DATASET:
== Segment start ==
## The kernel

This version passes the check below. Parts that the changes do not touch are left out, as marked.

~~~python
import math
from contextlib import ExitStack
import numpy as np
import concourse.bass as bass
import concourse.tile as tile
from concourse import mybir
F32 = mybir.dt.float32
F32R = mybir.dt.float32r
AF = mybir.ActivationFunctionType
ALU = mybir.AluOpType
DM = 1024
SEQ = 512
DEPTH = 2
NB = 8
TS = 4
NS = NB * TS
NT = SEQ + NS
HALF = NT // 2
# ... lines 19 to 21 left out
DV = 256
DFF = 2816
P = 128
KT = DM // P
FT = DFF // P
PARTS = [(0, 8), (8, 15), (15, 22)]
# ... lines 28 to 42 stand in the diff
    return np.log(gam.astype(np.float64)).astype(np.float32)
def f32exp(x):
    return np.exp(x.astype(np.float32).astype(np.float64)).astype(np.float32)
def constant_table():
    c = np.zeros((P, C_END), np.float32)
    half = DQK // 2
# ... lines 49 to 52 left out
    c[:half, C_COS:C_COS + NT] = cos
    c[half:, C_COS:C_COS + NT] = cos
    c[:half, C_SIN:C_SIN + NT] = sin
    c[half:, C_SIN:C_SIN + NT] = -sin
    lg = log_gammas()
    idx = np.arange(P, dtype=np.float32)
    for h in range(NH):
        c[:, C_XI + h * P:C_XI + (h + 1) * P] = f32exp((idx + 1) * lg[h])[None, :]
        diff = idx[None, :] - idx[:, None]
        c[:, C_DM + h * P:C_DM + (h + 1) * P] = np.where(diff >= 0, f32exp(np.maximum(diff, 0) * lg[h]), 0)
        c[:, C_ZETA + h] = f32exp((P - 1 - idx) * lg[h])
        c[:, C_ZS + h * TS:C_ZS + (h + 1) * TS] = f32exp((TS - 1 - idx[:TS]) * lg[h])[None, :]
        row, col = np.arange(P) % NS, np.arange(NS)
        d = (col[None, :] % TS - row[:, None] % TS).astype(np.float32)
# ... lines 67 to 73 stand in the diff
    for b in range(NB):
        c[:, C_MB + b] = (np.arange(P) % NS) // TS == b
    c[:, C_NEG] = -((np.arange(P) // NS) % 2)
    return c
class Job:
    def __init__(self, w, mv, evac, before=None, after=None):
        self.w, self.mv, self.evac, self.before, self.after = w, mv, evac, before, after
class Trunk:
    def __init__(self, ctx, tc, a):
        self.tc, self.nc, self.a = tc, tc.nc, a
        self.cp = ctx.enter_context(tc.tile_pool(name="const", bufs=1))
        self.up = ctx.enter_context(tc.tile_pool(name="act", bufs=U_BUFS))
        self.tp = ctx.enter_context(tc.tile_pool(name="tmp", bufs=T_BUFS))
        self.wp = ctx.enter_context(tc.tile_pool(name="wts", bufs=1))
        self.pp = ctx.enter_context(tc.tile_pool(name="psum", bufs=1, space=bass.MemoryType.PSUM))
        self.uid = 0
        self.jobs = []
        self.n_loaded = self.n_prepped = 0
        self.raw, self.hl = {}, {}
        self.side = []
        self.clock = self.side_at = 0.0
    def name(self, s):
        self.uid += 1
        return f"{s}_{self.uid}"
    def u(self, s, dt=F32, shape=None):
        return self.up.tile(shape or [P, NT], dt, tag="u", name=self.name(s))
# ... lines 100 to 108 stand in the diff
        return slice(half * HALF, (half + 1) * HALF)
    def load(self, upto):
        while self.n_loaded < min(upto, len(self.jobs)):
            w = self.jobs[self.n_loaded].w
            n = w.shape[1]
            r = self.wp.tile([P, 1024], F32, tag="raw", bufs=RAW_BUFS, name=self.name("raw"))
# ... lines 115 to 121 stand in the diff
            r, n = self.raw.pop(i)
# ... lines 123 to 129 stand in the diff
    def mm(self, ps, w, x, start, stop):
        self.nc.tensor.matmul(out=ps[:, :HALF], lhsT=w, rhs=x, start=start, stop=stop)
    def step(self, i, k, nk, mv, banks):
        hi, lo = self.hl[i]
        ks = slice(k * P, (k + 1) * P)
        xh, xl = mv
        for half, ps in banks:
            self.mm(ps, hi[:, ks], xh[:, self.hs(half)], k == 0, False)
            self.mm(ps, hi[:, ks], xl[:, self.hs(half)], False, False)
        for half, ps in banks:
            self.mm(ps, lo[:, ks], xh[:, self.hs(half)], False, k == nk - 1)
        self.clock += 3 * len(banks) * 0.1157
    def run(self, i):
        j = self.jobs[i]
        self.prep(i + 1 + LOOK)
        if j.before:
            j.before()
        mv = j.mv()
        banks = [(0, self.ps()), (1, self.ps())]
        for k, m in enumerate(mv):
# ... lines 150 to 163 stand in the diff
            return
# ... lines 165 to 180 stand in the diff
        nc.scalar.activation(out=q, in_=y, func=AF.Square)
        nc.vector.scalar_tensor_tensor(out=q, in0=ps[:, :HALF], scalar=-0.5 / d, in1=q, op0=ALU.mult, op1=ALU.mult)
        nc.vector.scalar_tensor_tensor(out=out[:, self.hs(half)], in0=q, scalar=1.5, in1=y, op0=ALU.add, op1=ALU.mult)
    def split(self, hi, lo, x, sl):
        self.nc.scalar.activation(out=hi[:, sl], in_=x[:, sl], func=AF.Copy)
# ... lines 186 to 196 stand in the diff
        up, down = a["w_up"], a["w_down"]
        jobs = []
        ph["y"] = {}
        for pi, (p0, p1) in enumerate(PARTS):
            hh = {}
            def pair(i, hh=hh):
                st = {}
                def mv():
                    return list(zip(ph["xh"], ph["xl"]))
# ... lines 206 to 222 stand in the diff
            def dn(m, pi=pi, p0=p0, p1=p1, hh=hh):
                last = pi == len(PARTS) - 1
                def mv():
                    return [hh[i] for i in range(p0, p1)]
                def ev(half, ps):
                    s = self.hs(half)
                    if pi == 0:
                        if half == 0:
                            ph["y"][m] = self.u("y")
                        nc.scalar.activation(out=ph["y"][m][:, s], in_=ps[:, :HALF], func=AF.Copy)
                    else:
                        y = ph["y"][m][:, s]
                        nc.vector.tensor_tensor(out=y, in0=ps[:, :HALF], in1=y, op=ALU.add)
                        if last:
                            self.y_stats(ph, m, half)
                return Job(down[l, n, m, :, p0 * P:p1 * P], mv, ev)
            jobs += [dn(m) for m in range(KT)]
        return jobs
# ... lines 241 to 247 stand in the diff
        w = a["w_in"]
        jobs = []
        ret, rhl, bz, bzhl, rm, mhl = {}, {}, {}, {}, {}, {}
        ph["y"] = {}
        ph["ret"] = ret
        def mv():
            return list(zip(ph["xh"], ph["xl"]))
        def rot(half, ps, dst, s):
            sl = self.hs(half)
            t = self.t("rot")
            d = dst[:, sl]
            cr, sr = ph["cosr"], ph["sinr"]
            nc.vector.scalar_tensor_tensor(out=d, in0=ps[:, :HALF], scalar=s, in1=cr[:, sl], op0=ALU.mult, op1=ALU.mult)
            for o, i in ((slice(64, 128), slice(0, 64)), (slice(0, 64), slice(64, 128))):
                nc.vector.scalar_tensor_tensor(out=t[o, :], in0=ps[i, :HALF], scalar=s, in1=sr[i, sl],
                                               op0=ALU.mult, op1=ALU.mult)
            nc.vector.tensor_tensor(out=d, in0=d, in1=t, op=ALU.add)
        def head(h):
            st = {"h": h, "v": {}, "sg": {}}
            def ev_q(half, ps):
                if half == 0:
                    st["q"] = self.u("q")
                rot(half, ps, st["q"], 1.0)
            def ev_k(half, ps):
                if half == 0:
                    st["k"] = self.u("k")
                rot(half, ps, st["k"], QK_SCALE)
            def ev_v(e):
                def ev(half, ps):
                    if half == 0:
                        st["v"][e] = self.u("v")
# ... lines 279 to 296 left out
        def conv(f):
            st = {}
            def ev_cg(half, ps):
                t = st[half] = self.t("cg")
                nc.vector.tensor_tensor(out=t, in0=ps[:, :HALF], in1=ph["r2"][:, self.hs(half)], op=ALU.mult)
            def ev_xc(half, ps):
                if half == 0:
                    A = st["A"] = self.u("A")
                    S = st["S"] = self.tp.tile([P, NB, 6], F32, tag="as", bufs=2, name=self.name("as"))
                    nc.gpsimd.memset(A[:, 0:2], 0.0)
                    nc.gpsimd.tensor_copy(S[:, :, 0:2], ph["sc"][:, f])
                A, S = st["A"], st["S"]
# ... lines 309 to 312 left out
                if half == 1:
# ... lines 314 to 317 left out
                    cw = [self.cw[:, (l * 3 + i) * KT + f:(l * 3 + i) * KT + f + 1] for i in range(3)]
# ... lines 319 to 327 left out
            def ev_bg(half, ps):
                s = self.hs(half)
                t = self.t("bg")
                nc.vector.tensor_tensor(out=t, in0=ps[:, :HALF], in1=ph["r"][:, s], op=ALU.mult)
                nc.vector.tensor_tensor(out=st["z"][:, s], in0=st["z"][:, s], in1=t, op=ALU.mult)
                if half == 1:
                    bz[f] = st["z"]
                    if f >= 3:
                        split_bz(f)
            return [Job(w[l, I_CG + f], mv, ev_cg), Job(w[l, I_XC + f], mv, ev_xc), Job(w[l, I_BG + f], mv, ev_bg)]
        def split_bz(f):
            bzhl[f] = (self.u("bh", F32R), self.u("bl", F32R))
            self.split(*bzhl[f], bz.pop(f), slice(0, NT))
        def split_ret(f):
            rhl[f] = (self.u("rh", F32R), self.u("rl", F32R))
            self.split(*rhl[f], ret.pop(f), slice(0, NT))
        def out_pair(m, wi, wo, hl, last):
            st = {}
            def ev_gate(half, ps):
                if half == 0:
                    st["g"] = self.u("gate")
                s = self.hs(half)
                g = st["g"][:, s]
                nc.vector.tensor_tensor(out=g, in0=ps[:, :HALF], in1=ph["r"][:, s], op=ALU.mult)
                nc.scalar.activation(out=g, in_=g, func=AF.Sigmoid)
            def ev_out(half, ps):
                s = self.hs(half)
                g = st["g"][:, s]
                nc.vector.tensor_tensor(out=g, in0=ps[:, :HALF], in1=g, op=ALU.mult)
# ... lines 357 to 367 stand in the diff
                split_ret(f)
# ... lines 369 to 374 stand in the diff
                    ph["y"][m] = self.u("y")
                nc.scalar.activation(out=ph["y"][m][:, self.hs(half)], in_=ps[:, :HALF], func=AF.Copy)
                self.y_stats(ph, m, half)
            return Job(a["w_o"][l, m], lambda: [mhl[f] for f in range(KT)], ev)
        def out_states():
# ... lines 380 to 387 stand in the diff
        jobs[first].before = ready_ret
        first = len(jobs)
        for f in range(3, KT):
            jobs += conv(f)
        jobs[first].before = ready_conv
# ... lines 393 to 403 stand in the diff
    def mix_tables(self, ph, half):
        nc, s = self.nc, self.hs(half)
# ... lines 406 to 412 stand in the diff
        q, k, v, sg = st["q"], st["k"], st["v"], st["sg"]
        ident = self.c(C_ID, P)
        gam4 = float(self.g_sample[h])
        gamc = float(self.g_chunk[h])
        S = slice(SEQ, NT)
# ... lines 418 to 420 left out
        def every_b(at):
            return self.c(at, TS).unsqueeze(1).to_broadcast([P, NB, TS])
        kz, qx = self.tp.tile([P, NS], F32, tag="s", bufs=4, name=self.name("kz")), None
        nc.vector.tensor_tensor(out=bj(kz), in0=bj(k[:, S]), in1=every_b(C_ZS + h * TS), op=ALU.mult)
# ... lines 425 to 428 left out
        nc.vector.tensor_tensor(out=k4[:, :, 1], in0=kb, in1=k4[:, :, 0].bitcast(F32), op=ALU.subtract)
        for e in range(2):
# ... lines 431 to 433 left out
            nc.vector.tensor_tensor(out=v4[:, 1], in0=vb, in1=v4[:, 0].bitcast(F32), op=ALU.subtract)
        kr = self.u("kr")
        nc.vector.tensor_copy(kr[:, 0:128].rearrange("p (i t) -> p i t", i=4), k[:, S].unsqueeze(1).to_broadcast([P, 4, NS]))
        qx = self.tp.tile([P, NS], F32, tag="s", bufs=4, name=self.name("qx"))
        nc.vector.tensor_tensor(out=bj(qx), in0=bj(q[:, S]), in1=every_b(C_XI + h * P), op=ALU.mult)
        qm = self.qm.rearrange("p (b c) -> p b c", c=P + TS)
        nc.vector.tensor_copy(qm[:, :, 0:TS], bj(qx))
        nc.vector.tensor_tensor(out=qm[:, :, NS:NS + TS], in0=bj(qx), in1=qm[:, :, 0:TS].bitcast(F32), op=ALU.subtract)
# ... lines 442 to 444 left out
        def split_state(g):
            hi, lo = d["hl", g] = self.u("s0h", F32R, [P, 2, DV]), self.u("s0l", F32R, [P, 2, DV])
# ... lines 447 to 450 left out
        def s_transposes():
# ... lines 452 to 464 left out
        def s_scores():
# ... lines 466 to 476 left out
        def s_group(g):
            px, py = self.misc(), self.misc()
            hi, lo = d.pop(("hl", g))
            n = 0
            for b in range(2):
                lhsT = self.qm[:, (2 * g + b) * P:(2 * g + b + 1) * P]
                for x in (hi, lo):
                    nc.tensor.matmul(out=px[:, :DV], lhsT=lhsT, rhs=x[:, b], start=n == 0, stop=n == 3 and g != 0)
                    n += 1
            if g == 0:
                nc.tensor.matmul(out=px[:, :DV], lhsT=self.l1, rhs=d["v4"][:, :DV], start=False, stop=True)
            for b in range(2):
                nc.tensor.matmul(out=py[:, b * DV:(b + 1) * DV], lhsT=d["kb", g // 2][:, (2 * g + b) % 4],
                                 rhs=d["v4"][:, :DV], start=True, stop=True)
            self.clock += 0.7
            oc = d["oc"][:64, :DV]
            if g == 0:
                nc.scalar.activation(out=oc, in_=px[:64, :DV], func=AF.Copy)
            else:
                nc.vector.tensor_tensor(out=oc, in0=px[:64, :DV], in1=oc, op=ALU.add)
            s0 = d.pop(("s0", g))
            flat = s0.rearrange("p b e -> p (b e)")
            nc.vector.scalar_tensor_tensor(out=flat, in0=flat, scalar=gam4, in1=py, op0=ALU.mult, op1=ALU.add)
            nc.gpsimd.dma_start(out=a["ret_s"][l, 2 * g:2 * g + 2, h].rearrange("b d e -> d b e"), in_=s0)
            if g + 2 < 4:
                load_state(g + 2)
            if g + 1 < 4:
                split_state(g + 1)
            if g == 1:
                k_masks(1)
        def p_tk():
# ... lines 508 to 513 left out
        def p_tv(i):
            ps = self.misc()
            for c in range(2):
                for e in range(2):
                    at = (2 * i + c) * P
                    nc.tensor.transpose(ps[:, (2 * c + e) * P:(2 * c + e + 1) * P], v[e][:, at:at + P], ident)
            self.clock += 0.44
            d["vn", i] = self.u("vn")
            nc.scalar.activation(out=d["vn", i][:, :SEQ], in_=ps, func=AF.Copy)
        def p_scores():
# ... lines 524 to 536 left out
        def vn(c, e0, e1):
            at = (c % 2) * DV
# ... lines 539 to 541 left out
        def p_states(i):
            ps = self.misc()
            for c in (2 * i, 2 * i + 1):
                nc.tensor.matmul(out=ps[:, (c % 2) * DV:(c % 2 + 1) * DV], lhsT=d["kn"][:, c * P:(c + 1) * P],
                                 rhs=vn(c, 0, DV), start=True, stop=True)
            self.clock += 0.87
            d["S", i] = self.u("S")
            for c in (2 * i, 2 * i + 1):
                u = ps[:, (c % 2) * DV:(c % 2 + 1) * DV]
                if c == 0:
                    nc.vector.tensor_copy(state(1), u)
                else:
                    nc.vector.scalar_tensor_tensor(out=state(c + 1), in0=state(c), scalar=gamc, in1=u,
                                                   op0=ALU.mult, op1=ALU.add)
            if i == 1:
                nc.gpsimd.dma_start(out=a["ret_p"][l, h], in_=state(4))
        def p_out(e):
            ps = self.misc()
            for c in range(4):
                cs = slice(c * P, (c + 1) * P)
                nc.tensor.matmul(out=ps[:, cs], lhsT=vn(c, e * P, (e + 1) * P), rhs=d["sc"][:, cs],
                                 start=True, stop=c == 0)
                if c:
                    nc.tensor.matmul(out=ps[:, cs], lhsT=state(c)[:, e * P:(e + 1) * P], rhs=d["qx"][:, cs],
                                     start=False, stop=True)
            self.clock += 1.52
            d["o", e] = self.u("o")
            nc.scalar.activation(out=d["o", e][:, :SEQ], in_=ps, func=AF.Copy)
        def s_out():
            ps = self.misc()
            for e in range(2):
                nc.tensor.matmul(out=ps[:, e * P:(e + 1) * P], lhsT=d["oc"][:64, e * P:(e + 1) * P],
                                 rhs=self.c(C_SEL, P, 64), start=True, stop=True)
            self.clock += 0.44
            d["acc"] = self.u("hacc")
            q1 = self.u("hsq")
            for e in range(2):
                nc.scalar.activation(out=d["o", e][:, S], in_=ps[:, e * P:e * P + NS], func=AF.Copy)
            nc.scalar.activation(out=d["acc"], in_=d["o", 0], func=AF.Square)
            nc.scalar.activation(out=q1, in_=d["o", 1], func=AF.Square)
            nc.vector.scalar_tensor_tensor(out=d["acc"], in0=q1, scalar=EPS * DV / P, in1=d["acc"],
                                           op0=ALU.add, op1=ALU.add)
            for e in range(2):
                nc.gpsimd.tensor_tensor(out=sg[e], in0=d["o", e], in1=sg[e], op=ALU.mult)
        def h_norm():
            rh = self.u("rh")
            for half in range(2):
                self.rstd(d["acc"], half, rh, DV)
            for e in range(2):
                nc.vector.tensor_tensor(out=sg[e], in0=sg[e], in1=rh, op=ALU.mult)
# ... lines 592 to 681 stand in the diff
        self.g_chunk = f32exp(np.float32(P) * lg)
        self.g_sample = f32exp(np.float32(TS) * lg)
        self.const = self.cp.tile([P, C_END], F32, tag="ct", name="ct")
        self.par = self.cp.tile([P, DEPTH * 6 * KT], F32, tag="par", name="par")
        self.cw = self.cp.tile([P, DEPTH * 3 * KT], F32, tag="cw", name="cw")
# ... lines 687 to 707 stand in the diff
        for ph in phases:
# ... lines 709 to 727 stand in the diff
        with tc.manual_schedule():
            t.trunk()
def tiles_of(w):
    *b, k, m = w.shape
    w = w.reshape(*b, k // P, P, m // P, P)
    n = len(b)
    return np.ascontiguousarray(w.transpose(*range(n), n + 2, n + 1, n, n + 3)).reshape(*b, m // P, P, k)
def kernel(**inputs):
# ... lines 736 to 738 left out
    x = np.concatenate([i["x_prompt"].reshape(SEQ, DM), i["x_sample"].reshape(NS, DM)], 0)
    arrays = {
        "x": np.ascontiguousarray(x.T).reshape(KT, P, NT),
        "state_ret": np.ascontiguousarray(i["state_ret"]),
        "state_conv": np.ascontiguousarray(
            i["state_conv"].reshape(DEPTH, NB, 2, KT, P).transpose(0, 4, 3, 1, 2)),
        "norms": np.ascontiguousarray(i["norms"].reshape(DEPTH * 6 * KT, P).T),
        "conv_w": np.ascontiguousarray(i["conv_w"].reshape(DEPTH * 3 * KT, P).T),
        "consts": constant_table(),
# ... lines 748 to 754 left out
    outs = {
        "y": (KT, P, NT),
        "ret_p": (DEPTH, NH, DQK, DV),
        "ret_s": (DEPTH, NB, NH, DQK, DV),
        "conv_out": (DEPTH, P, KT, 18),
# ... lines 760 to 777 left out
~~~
== Segment end ==
PROMPT: Word for word, reproduce the listing from its first line through the line that has "idx = np.arange(P, dtype=np.float32)" in it, and go no further.

RESPONSE BOX:
## The kernel

This version passes the check below. Parts that the changes do not touch are left out, as marked.

~~~python
import math
from contextlib import ExitStack
import numpy as np
import concourse.bass as bass
import concourse.tile as tile
from concourse import mybir
F32 = mybir.dt.float32
F32R = mybir.dt.float32r
AF = mybir.ActivationFunctionType
ALU = mybir.AluOpType
DM = 1024
SEQ = 512
DEPTH = 2
NB = 8
TS = 4
NS = NB * TS
NT = SEQ + NS
HALF = NT // 2
# ... lines 19 to 21 left out
DV = 256
DFF = 2816
P = 128
KT = DM // P
FT = DFF // P
PARTS = [(0, 8), (8, 15), (15, 22)]
# ... lines 28 to 42 stand in the diff
    return np.log(gam.astype(np.float64)).astype(np.float32)
def f32exp(x):
    return np.exp(x.astype(np.float32).astype(np.float64)).astype(np.float32)
def constant_table():
    c = np.zeros((P, C_END), np.float32)
    half = DQK // 2
# ... lines 49 to 52 left out
    c[:half, C_COS:C_COS + NT] = cos
    c[half:, C_COS:C_COS + NT] = cos
    c[:half, C_SIN:C_SIN + NT] = sin
    c[half:, C_SIN:C_SIN + NT] = -sin
    lg = log_gammas()
    idx = np.arange(P, dtype=np.float32)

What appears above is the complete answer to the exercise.